◆ **INSTRUCTIONS FOR THE TASK**:
If a line in the entries below contains the word "runs", it counts; report how many such lines there are, and only that number.

START STUDY MATERIAL

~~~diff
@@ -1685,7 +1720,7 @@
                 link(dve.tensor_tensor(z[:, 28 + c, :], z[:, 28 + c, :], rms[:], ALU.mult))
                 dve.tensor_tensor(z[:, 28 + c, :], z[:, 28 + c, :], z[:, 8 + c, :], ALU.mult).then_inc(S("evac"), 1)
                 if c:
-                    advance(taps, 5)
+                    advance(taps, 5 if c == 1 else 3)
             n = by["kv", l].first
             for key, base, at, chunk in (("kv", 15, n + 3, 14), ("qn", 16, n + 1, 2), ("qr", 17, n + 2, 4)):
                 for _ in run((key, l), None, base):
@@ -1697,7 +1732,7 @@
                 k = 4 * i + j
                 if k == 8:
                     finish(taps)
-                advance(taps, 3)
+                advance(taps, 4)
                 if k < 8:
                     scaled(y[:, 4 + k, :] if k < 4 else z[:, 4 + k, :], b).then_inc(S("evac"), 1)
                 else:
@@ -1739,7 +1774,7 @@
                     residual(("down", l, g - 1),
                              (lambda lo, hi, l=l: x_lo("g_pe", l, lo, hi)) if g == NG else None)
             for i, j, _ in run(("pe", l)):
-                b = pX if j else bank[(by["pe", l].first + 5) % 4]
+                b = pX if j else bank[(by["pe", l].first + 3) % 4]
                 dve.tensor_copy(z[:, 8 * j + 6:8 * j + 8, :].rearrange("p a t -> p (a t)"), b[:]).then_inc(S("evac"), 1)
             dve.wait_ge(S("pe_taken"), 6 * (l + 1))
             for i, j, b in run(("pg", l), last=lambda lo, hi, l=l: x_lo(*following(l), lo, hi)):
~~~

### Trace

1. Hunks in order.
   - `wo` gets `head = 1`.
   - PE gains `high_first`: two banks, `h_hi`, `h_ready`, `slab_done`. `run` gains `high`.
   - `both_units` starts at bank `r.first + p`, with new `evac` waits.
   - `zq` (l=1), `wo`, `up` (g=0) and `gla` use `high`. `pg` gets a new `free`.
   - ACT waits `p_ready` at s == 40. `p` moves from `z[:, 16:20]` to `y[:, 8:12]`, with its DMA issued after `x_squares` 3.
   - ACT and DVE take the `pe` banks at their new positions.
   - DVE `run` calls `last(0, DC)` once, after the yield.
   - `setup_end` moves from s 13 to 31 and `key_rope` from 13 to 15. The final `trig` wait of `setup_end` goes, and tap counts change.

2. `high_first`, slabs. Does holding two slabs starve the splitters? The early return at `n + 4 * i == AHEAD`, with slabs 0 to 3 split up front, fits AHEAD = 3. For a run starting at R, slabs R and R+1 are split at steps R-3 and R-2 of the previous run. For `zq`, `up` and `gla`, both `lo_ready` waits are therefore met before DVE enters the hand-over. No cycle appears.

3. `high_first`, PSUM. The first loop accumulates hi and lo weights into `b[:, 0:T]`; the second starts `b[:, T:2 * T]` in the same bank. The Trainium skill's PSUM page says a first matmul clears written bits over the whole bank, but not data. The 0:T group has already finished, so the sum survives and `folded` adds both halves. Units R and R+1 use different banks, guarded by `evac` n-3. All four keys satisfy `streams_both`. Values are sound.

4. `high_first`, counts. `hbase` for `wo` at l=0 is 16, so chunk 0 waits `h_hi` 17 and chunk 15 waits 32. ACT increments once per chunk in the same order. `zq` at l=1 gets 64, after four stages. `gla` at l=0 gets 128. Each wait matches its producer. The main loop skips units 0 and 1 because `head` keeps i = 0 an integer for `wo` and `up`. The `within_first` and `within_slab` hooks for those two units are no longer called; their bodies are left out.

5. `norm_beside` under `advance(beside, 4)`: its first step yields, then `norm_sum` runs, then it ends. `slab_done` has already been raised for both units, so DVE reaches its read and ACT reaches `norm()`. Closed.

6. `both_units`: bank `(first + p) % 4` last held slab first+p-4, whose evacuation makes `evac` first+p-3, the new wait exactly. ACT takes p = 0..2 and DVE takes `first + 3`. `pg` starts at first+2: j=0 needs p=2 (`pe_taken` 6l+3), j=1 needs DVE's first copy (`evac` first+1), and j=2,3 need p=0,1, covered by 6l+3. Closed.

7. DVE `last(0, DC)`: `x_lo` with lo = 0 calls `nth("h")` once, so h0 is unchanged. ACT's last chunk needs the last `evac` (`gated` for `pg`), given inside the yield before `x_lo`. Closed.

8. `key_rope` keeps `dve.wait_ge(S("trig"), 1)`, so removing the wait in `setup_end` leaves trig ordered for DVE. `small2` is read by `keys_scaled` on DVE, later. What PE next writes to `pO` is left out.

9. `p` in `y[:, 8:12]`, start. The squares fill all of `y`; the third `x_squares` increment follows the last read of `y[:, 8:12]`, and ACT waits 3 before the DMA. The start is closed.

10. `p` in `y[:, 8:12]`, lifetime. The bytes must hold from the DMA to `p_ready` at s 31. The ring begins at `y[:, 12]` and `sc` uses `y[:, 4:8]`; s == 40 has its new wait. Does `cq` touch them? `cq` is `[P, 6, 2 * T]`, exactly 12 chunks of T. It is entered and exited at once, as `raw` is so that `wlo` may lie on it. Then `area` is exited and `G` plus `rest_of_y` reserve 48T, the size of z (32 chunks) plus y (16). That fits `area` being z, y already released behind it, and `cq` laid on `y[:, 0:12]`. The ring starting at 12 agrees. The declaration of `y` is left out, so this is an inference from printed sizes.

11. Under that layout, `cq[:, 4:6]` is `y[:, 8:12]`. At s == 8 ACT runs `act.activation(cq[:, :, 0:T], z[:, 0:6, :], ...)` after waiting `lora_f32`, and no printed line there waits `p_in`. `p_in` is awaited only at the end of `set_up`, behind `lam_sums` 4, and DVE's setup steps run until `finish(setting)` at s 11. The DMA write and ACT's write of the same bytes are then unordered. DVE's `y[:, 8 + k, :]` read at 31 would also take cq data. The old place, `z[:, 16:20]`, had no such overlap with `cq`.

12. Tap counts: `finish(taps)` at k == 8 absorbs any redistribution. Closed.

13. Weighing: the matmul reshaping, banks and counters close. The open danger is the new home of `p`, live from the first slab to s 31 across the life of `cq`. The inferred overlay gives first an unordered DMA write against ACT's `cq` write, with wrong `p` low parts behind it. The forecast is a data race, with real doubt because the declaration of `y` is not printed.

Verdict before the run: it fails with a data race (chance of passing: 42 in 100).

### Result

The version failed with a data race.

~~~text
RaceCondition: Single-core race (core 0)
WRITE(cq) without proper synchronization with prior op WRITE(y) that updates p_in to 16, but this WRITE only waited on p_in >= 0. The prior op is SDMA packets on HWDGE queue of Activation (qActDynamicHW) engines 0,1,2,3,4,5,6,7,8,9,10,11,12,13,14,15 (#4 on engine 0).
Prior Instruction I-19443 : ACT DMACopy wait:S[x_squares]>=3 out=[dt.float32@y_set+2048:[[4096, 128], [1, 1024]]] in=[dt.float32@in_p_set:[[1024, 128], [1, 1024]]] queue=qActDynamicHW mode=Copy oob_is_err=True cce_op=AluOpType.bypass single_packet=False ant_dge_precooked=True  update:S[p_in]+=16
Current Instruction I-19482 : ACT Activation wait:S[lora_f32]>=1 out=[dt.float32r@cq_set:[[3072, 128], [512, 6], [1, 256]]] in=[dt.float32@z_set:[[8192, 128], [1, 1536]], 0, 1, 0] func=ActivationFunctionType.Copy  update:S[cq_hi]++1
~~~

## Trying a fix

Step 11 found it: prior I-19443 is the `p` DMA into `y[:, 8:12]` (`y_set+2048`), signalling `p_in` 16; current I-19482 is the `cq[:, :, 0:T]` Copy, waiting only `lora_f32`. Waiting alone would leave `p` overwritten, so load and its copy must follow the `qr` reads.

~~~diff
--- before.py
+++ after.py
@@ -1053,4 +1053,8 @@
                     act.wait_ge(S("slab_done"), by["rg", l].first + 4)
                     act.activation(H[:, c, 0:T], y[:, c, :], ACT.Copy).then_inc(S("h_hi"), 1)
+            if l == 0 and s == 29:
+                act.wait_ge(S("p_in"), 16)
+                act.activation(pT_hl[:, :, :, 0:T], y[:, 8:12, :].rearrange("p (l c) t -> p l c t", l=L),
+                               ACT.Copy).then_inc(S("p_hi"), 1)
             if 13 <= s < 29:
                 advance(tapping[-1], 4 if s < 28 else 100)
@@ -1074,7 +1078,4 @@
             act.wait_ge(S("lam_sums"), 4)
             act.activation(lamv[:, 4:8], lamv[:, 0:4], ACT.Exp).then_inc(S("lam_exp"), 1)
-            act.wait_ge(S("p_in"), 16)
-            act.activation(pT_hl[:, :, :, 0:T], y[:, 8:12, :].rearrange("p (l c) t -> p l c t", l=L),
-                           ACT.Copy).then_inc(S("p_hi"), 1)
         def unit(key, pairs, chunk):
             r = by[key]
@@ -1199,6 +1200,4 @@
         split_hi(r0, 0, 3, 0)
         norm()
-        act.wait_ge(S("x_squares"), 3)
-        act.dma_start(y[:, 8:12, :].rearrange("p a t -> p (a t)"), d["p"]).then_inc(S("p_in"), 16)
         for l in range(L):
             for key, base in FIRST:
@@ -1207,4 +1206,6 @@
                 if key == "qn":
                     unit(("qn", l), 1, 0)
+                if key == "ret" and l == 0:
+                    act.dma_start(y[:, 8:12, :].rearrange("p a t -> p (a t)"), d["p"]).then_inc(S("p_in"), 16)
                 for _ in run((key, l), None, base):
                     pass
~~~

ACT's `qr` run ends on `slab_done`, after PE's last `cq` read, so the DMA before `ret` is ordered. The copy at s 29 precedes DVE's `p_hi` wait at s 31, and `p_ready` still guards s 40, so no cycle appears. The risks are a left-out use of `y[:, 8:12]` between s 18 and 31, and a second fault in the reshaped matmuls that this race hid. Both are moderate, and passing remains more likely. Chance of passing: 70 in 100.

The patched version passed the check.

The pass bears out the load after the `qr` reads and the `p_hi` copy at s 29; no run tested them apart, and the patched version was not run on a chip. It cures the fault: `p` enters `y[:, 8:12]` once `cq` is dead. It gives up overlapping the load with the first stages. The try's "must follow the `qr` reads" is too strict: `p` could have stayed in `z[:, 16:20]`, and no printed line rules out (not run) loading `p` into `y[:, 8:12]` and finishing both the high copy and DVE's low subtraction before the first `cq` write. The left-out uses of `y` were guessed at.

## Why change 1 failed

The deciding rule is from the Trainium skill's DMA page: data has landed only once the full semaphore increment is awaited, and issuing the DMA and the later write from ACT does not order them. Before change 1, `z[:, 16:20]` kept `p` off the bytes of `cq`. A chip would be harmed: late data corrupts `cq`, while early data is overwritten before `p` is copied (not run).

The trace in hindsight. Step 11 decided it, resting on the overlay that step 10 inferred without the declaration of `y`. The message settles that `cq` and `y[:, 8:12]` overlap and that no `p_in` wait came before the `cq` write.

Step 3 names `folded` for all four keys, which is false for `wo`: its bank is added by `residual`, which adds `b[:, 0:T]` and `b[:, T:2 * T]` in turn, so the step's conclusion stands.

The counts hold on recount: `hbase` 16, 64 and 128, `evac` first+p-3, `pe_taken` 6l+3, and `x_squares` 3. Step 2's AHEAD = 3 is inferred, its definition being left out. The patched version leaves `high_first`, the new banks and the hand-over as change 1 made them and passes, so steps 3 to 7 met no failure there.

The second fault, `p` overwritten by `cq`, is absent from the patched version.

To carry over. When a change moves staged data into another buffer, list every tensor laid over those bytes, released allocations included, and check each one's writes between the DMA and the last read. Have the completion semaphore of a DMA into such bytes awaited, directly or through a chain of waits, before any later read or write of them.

END STUDY MATERIAL
START STUDY MATERIAL

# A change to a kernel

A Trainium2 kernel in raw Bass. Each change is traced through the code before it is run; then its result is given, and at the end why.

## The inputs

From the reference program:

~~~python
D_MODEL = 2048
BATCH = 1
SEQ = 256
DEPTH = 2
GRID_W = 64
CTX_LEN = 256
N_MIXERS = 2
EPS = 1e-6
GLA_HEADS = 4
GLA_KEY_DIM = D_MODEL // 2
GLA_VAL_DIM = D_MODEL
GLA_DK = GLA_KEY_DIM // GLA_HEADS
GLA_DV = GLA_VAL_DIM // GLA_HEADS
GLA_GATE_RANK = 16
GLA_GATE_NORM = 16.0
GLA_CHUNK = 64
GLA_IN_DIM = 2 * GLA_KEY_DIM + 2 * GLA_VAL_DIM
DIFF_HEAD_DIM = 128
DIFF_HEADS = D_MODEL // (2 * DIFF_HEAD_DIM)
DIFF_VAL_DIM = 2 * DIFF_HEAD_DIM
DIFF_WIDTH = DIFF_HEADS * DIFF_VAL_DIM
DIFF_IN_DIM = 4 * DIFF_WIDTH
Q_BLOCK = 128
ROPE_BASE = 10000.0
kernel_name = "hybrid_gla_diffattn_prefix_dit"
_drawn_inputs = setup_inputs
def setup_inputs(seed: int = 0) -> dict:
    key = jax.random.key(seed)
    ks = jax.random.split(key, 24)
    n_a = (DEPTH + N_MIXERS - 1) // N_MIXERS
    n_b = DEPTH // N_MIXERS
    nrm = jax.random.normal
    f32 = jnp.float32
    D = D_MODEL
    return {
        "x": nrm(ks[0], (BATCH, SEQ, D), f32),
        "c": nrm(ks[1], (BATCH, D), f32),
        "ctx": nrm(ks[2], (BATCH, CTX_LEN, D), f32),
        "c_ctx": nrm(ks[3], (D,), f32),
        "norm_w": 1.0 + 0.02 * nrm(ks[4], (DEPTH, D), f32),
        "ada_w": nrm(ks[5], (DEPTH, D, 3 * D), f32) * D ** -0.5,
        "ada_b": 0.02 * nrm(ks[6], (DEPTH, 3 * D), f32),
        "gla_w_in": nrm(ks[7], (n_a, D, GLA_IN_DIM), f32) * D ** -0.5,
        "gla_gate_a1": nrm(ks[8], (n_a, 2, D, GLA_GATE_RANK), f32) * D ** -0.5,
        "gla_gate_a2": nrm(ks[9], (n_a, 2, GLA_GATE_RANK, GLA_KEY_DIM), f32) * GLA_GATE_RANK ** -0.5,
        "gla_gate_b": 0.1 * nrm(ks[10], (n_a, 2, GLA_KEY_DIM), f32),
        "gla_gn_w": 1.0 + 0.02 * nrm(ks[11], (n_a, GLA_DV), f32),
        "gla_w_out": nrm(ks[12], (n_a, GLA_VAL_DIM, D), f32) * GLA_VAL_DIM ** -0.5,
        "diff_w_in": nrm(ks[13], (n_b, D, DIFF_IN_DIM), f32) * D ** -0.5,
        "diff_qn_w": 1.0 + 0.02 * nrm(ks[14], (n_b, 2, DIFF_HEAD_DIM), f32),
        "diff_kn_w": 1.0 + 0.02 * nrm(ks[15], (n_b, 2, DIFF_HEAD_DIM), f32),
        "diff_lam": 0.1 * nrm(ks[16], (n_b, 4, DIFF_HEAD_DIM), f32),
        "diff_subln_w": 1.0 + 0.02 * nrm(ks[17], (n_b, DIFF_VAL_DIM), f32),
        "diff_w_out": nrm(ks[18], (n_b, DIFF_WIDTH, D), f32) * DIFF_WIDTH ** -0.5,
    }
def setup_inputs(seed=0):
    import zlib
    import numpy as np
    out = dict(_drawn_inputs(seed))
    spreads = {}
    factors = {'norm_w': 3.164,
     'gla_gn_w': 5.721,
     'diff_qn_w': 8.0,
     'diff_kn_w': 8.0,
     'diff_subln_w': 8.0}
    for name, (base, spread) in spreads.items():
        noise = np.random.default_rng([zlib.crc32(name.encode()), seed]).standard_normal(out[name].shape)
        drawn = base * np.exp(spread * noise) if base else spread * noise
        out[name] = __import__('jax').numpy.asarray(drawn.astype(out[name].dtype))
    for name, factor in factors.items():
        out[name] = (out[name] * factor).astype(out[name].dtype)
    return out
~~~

END STUDY MATERIAL

◆ **SOLUTION**:
2